## The problem:
Which lines run from the one containing "banks 4 and 5." to the end of the listing? Copy them out exactly, leaving out the rest.

## Data for analysis:
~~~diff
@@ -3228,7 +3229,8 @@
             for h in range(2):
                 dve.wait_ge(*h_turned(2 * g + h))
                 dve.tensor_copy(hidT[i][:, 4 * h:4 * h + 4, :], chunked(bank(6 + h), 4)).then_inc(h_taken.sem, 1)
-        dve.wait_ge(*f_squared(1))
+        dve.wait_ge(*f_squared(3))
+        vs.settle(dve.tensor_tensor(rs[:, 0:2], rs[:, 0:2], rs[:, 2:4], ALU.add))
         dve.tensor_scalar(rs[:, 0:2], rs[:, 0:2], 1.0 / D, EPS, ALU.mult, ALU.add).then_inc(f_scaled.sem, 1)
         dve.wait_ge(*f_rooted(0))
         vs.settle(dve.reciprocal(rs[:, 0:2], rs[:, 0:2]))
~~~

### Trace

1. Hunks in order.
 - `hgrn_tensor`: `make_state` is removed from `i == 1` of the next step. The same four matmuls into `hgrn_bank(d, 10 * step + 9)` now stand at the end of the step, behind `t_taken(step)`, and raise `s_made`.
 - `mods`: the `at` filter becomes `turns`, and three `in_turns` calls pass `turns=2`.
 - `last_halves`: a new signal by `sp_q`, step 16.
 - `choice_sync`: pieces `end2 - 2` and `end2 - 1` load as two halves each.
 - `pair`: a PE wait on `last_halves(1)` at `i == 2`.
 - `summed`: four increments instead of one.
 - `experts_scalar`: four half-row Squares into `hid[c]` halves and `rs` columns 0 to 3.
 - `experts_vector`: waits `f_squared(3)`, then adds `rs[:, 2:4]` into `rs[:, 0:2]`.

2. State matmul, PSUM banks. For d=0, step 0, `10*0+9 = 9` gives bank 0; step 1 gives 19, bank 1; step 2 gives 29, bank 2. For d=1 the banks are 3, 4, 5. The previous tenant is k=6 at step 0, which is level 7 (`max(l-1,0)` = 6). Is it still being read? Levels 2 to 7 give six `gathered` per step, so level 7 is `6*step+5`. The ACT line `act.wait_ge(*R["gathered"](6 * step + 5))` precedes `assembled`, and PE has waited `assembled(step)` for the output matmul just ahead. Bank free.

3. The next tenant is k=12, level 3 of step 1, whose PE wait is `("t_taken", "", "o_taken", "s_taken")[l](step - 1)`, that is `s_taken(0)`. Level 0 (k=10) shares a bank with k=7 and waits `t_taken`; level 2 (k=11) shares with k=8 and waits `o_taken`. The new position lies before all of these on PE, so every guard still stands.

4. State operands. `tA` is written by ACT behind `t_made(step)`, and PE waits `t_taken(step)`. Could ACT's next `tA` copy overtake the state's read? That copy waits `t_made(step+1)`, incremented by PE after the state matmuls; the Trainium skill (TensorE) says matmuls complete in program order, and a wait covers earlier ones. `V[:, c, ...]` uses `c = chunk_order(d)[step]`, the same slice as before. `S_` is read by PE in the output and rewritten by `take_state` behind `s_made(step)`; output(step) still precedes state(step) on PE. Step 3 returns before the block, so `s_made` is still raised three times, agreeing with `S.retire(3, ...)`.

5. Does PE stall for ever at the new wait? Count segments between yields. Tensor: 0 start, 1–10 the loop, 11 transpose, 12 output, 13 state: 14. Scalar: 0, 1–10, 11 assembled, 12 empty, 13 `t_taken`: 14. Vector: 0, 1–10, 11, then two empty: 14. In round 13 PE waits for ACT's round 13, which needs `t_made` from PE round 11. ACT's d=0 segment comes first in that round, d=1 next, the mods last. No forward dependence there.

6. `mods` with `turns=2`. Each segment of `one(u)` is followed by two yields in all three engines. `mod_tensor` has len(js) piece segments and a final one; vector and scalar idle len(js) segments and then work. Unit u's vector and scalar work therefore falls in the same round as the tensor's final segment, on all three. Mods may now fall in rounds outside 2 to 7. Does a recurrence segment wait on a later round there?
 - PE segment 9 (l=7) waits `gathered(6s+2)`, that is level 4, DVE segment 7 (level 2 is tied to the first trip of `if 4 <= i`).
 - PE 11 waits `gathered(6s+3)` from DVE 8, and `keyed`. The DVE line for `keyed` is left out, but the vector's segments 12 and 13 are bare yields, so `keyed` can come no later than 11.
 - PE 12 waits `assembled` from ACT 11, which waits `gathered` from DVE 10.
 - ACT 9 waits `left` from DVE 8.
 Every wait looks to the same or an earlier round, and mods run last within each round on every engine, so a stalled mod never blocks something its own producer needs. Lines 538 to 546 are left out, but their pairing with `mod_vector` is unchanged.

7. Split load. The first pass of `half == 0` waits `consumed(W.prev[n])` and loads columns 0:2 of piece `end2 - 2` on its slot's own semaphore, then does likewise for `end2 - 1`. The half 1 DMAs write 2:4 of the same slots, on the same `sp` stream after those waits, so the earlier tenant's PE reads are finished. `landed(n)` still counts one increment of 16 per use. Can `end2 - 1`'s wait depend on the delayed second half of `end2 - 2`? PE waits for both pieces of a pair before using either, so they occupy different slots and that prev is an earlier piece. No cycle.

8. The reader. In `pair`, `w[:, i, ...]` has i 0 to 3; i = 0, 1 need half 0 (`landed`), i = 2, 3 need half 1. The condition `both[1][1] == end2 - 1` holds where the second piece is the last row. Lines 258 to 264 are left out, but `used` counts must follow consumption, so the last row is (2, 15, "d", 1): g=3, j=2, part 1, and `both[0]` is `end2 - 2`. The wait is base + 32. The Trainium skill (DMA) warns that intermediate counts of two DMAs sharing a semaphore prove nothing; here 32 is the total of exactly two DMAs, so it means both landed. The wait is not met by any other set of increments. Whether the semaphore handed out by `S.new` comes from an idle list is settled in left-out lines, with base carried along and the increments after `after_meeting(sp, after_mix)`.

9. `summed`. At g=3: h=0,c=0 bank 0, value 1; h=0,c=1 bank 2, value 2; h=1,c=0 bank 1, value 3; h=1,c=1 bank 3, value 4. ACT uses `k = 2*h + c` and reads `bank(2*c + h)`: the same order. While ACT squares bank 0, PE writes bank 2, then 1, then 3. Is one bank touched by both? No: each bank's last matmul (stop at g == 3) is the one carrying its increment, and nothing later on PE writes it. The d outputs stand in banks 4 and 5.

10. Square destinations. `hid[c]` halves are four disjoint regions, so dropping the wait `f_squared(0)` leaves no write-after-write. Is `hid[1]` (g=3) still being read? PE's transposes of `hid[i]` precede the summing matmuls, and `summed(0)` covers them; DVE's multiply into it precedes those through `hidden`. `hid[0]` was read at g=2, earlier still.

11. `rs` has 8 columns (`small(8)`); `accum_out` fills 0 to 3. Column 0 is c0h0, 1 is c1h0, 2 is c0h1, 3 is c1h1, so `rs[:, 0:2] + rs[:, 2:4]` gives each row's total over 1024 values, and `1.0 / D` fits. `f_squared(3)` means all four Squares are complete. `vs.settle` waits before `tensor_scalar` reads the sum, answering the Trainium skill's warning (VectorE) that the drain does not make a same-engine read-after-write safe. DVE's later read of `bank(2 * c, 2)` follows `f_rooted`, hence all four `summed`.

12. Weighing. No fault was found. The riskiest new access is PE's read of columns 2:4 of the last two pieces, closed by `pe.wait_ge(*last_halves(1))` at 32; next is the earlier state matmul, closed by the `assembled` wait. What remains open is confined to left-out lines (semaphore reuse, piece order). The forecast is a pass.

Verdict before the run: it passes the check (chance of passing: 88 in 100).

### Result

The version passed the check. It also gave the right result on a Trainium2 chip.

## Your solution:
9. `summed`. At g=3: h=0,c=0 bank 0, value 1; h=0,c=1 bank 2, value 2; h=1,c=0 bank 1, value 3; h=1,c=1 bank 3, value 4. ACT uses `k = 2*h + c` and reads `bank(2*c + h)`: the same order. While ACT squares bank 0, PE writes bank 2, then 1, then 3. Is one bank touched by both? No: each bank's last matmul (stop at g == 3) is the one carrying its increment, and nothing later on PE writes it. The d outputs stand in banks 4 and 5.

10. Square destinations. `hid[c]` halves are four disjoint regions, so dropping the wait `f_squared(0)` leaves no write-after-write. Is `hid[1]` (g=3) still being read? PE's transposes of `hid[i]` precede the summing matmuls, and `summed(0)` covers them; DVE's multiply into it precedes those through `hidden`. `hid[0]` was read at g=2, earlier still.

11. `rs` has 8 columns (`small(8)`); `accum_out` fills 0 to 3. Column 0 is c0h0, 1 is c1h0, 2 is c0h1, 3 is c1h1, so `rs[:, 0:2] + rs[:, 2:4]` gives each row's total over 1024 values, and `1.0 / D` fits. `f_squared(3)` means all four Squares are complete. `vs.settle` waits before `tensor_scalar` reads the sum, answering the Trainium skill's warning (VectorE) that the drain does not make a same-engine read-after-write safe. DVE's later read of `bank(2 * c, 2)` follows `f_rooted`, hence all four `summed`.

12. Weighing. No fault was found. The riskiest new access is PE's read of columns 2:4 of the last two pieces, closed by `pe.wait_ge(*last_halves(1))` at 32; next is the earlier state matmul, closed by the `assembled` wait. What remains open is confined to left-out lines (semaphore reuse, piece order). The forecast is a pass.

Verdict before the run: it passes the check (chance of passing: 88 in 100).

### Result

The version passed the check. It also gave the right result on a Trainium2 chip.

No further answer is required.